**MATERIAL SHOWN**

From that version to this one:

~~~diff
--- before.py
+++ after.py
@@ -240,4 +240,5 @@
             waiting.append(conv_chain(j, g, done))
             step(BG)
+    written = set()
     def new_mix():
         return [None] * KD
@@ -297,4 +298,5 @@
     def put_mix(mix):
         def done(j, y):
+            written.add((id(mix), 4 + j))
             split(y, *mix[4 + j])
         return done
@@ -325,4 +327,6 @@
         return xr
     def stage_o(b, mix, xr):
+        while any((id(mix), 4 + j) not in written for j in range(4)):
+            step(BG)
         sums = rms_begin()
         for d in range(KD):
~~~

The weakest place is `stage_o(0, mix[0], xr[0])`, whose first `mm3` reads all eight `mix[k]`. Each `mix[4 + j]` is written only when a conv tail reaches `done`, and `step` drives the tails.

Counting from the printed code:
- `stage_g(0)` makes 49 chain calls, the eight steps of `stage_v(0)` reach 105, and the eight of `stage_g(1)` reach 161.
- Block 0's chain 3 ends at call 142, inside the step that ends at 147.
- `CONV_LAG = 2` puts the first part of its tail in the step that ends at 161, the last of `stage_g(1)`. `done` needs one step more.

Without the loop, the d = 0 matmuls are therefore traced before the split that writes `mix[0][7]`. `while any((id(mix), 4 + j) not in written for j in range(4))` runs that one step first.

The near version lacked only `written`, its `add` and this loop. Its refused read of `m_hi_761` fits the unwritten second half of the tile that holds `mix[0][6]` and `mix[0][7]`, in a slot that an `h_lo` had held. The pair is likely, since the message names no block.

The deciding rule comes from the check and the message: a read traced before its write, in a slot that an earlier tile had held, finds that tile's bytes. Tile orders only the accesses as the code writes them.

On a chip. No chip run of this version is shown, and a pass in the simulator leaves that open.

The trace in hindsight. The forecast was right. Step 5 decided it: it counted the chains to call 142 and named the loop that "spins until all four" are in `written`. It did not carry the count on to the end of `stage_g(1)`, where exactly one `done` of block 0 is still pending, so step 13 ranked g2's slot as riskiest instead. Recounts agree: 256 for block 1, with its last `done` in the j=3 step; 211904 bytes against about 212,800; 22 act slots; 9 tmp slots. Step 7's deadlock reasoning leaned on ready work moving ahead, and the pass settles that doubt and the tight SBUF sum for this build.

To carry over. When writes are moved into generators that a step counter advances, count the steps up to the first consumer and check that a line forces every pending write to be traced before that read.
--
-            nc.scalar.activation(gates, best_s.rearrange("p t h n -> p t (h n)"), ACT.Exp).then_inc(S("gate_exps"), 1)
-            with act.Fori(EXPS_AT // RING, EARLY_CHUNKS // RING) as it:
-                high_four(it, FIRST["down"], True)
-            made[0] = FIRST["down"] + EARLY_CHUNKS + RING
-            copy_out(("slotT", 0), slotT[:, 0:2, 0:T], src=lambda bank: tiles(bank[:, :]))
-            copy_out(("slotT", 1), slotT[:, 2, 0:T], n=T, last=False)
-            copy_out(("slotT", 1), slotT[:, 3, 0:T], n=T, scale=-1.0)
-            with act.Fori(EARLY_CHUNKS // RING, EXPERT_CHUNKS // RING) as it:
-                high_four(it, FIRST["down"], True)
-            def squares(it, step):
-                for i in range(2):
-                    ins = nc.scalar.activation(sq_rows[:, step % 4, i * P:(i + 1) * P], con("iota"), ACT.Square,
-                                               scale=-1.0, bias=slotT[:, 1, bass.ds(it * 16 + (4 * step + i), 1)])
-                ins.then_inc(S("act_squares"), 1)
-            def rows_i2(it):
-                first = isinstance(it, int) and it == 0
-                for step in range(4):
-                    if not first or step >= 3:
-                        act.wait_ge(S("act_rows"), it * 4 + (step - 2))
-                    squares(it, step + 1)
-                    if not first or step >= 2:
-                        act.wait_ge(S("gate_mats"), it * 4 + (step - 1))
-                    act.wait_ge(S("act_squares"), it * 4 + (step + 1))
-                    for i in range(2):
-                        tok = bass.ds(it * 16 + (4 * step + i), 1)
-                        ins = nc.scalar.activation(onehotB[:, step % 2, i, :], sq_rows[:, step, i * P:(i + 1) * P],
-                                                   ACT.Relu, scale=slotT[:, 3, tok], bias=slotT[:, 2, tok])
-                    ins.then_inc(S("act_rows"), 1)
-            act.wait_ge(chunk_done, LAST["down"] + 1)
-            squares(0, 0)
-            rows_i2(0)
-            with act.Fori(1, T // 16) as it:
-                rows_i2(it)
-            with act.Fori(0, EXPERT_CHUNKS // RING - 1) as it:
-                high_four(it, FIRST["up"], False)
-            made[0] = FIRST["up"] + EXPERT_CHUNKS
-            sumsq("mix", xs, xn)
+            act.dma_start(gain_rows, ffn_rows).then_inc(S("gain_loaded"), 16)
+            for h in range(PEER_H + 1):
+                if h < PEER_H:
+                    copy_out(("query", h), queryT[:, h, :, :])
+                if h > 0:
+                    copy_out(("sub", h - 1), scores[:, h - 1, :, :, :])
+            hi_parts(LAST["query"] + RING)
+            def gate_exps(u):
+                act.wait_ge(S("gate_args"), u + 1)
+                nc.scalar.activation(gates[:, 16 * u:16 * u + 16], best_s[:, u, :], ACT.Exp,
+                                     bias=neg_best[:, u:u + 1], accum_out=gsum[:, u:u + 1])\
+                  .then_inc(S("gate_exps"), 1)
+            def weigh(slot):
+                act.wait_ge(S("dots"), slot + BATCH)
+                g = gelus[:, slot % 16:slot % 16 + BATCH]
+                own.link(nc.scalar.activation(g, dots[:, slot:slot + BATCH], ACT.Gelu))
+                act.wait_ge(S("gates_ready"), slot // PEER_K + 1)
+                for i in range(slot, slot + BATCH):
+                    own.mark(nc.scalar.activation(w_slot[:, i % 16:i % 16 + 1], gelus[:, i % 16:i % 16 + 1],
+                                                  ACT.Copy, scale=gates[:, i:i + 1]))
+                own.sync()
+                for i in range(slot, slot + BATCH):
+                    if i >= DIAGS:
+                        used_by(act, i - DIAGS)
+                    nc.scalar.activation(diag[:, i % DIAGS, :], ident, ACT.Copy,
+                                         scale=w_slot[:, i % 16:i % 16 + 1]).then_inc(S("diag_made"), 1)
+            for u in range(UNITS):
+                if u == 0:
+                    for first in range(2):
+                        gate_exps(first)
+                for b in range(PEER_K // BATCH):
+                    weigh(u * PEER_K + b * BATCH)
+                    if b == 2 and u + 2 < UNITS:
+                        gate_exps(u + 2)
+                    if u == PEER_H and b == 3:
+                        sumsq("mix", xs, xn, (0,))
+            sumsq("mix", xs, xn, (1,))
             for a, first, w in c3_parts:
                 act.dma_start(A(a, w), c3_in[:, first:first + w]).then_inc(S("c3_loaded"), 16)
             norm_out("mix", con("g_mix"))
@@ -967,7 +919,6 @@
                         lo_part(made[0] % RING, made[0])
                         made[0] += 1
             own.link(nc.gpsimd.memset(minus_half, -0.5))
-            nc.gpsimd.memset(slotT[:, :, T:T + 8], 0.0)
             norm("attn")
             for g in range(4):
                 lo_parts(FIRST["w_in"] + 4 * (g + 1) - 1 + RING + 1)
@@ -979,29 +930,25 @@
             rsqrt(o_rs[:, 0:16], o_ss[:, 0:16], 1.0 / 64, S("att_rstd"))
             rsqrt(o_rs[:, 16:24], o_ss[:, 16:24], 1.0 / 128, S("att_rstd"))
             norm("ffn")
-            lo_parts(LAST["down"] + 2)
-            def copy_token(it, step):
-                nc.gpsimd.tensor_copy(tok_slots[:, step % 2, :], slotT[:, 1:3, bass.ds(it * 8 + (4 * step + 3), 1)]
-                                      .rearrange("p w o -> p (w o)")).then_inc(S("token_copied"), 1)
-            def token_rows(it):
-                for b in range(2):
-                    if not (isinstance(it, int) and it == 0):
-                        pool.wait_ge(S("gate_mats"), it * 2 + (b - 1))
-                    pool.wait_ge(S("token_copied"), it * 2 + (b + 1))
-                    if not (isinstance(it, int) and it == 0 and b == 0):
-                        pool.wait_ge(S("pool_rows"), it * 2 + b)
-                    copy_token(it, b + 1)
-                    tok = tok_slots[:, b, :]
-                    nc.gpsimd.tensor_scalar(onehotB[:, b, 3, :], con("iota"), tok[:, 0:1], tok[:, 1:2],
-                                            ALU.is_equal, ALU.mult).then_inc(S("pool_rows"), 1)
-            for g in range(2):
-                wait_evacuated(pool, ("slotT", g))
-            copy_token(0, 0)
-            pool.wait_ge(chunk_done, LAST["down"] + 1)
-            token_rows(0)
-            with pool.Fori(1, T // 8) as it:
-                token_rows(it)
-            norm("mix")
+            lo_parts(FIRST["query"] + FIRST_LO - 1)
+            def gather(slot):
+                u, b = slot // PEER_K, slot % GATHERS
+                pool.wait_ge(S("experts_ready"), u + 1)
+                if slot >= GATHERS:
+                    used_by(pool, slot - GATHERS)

**THE PROBLEM**
Every line of the listing that includes the word "iota" must be copied.

**SOLUTION FOR THIS EXERCISE**
-                    ins = nc.scalar.activation(sq_rows[:, step % 4, i * P:(i + 1) * P], con("iota"), ACT.Square,
-                    nc.gpsimd.tensor_scalar(onehotB[:, b, 3, :], con("iota"), tok[:, 0:1], tok[:, 1:2],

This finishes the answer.